→ Work instructions
Scan the material below for every line with the string "data", and copy those lines.

→ Records provided
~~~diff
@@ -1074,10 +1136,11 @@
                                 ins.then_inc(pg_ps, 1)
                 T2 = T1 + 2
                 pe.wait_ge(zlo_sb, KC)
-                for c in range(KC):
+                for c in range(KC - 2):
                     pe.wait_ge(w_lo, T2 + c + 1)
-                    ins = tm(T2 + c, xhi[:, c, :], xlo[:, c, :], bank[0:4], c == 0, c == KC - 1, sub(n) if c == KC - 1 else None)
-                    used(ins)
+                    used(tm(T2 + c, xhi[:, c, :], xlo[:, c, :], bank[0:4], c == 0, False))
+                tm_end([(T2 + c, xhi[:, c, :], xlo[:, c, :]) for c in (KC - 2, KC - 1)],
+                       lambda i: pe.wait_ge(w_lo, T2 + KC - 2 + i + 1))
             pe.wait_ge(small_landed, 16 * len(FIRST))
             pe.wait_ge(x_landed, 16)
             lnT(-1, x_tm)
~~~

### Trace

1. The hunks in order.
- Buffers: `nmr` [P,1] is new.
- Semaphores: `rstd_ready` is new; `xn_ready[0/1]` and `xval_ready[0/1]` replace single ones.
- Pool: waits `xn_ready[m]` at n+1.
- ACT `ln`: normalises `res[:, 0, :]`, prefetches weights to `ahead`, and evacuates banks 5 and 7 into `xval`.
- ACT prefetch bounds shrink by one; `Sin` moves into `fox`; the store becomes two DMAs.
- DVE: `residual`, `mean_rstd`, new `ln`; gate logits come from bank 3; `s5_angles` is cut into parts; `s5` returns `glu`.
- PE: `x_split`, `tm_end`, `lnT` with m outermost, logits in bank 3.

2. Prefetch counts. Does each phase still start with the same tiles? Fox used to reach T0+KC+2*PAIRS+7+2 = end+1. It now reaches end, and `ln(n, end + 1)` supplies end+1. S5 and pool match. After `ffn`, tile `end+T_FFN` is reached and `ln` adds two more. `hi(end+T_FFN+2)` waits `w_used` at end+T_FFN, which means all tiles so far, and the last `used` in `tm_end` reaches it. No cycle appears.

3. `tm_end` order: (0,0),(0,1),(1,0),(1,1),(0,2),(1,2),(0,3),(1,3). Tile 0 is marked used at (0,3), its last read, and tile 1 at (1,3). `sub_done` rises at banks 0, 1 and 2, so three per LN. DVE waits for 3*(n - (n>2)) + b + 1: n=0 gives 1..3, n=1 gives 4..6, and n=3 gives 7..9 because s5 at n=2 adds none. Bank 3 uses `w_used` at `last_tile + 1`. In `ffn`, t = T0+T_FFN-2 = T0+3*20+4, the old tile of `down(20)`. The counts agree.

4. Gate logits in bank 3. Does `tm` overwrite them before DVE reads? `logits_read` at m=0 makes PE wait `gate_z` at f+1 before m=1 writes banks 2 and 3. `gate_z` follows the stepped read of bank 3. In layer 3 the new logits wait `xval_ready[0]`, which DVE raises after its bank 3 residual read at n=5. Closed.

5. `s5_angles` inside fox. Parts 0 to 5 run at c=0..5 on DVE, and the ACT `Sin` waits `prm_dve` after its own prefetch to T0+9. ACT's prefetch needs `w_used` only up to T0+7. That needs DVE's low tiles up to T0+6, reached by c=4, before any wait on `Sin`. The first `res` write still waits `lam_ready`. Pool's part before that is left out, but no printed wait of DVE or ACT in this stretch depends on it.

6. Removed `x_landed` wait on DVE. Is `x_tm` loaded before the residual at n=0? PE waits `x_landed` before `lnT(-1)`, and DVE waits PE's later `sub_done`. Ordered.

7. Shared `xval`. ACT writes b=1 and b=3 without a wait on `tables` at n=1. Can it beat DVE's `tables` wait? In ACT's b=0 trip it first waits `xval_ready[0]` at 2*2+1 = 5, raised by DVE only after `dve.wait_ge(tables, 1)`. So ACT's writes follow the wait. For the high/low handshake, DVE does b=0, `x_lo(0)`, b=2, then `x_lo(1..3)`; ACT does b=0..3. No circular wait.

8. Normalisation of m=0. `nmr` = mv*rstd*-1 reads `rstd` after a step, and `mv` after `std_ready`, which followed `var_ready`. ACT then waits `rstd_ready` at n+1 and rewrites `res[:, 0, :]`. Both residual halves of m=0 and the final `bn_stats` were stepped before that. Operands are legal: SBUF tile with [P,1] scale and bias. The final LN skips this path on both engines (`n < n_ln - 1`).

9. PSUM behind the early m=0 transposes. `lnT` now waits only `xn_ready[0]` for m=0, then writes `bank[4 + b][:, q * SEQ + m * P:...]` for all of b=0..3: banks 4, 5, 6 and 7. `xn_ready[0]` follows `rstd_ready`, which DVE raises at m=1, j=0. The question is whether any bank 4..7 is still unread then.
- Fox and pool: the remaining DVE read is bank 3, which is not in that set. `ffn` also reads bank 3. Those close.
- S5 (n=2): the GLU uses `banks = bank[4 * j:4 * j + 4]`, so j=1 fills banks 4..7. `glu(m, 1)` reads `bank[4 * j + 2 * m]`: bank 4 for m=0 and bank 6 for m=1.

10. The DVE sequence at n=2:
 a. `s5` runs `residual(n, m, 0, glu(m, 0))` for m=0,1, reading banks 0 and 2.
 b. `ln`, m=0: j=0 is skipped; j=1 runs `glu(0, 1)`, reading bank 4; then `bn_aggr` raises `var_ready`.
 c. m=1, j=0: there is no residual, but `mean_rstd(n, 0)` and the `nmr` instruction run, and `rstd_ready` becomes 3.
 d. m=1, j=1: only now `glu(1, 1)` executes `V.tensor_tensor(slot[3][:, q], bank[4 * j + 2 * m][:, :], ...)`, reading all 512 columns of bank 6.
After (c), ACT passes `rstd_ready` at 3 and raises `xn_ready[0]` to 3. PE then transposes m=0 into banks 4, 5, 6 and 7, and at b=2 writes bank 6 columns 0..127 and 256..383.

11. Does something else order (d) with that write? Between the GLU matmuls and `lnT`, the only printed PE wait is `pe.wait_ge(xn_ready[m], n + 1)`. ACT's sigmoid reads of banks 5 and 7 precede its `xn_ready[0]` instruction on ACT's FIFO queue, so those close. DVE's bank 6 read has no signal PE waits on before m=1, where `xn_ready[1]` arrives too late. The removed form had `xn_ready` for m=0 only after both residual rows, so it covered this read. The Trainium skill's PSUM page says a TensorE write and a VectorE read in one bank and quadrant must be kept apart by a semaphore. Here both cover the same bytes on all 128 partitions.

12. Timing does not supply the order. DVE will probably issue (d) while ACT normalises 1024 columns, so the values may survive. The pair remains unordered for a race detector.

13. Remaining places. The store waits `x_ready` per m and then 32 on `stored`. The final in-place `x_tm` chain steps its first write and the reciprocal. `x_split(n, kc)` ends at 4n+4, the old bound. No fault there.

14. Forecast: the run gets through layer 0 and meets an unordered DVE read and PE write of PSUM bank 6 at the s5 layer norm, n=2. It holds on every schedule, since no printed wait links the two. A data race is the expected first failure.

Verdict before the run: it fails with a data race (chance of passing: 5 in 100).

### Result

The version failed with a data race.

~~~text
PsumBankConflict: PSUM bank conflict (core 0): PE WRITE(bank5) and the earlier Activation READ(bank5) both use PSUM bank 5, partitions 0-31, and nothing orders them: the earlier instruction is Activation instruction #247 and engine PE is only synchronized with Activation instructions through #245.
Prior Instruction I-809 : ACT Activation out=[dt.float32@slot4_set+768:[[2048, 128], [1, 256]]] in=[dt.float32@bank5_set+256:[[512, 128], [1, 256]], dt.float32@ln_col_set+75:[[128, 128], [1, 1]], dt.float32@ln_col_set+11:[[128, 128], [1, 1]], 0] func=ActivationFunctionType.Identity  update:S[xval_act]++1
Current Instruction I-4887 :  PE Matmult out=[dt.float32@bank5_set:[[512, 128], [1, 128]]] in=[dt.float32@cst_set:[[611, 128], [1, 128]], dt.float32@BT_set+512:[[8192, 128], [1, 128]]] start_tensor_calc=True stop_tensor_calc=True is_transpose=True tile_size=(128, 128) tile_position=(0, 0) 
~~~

→ Completed exercise
14. Forecast: the run gets through layer 0 and meets an unordered DVE read and PE write of PSUM bank 6 at the s5 layer norm, n=2. It holds on every schedule, since no printed wait links the two. A data race is the expected first failure.
Verdict before the run: it fails with a data race (chance of passing: 5 in 100).
The version failed with a data race.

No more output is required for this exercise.